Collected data
——
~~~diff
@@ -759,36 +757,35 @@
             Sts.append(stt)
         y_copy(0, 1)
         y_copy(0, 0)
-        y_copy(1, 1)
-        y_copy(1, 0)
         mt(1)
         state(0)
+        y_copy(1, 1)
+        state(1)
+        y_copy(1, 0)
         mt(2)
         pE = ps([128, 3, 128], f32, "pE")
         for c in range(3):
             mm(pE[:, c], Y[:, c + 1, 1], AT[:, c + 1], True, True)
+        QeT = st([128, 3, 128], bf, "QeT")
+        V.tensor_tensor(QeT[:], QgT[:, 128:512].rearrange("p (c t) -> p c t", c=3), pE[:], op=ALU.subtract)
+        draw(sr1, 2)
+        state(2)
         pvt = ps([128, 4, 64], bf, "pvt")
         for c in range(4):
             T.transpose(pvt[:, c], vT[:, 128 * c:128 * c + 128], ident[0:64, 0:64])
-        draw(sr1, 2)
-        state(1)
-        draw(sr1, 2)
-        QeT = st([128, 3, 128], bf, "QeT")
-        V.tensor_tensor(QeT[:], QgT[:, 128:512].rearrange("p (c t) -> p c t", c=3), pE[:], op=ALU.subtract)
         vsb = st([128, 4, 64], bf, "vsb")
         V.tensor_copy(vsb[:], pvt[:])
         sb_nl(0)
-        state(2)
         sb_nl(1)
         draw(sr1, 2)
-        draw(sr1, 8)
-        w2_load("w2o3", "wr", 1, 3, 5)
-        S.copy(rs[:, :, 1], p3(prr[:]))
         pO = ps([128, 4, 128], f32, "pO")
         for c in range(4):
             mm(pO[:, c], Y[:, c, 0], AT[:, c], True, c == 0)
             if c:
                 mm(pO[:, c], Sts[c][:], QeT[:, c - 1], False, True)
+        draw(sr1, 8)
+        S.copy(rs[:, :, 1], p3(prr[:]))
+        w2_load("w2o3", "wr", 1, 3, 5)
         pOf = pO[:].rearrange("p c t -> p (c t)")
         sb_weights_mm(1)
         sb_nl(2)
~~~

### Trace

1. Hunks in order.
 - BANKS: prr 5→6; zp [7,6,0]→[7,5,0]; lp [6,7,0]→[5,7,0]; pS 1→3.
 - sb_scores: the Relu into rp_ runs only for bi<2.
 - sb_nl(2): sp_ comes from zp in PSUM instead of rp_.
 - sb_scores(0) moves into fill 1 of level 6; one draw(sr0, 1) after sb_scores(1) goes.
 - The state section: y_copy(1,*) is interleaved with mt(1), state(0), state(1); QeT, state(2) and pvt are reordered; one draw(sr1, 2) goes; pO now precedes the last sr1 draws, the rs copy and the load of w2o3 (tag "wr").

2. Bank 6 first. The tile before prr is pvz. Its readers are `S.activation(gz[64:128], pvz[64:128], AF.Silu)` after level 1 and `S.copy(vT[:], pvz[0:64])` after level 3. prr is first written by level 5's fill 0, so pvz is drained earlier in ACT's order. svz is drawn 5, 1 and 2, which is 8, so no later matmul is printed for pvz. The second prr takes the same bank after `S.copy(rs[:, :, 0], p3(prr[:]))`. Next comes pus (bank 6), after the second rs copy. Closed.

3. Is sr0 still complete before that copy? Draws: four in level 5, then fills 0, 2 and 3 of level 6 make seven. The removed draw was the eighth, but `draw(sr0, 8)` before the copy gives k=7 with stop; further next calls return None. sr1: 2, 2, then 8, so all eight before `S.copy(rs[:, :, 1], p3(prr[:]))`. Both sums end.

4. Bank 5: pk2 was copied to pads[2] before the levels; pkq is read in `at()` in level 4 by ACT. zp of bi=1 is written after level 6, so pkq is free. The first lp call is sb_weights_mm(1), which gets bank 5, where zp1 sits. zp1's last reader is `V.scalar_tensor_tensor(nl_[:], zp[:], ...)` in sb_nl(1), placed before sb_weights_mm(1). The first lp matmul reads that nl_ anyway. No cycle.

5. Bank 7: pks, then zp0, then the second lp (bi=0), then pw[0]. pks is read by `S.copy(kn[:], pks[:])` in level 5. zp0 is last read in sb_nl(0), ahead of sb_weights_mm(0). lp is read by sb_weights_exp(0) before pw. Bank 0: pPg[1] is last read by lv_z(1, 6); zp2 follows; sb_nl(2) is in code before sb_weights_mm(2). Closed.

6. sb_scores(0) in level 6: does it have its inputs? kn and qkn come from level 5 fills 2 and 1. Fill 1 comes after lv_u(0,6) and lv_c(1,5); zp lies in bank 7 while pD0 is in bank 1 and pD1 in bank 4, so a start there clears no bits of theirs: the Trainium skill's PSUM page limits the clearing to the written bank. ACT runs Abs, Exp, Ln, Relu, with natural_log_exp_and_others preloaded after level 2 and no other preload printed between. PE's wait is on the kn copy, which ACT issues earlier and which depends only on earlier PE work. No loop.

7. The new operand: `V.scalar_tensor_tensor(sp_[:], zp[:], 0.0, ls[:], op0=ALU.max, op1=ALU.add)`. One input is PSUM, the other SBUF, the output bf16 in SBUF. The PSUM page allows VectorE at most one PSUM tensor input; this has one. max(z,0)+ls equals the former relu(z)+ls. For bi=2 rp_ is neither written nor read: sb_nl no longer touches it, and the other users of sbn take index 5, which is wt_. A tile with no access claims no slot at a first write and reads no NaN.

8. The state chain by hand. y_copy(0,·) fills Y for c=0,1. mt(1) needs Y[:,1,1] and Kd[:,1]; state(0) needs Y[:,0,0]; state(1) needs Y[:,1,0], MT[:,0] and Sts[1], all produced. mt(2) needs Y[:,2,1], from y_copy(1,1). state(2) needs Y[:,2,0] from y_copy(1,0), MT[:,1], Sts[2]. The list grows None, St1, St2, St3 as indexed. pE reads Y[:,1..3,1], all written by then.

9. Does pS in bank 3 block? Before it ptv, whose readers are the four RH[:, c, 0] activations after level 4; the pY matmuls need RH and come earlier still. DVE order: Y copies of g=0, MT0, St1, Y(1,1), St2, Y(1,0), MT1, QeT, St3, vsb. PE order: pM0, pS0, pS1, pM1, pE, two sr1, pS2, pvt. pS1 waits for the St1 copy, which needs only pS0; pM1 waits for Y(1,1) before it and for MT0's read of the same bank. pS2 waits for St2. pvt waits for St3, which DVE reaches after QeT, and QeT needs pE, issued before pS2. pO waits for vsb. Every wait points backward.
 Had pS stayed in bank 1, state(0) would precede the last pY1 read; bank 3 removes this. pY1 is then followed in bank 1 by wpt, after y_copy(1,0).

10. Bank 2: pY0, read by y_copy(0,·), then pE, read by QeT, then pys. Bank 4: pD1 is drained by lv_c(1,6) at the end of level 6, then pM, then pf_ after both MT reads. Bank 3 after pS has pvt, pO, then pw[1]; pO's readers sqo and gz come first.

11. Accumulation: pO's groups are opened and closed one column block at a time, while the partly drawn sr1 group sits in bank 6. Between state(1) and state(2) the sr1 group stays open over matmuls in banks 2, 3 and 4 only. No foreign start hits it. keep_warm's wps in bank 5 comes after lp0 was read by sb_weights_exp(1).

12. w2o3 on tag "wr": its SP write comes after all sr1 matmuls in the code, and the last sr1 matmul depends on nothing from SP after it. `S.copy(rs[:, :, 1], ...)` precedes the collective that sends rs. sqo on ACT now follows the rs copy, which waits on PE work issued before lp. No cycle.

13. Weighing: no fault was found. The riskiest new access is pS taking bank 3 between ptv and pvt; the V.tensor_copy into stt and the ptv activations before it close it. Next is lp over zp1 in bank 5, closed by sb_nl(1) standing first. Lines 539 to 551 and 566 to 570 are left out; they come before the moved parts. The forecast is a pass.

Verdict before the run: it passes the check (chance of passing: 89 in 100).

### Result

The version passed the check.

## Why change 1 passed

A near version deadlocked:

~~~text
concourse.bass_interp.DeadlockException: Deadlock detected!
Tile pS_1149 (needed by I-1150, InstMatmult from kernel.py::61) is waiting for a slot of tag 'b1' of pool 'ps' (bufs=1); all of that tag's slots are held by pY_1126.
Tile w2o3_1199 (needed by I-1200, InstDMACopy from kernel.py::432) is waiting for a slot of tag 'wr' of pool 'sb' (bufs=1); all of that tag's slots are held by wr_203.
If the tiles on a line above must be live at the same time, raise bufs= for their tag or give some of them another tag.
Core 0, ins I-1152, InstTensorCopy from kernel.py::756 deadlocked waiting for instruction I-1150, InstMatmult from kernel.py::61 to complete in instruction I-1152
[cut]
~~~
——
What you need to do
Return only the part of the records above that opens with the line containing "4. Bank 5: pk2" and closes with the line containing "6. sb_scores(0) in", ends included.

The answer
4. Bank 5: pk2 was copied to pads[2] before the levels; pkq is read in `at()` in level 4 by ACT. zp of bi=1 is written after level 6, so pkq is free. The first lp call is sb_weights_mm(1), which gets bank 5, where zp1 sits. zp1's last reader is `V.scalar_tensor_tensor(nl_[:], zp[:], ...)` in sb_nl(1), placed before sb_weights_mm(1). The first lp matmul reads that nl_ anyway. No cycle.

5. Bank 7: pks, then zp0, then the second lp (bi=0), then pw[0]. pks is read by `S.copy(kn[:], pks[:])` in level 5. zp0 is last read in sb_nl(0), ahead of sb_weights_mm(0). lp is read by sb_weights_exp(0) before pw. Bank 0: pPg[1] is last read by lv_z(1, 6); zp2 follows; sb_nl(2) is in code before sb_weights_mm(2). Closed.

6. sb_scores(0) in level 6: does it have its inputs? kn and qkn come from level 5 fills 2 and 1. Fill 1 comes after lv_u(0,6) and lv_c(1,5); zp lies in bank 7 while pD0 is in bank 1 and pD1 in bank 4, so a start there clears no bits of theirs: the Trainium skill's PSUM page limits the clearing to the written bank. ACT runs Abs, Exp, Ln, Relu, with natural_log_exp_and_others preloaded after level 2 and no other preload printed between. PE's wait is on the kn copy, which ACT issues earlier and which depends only on earlier PE work. No loop.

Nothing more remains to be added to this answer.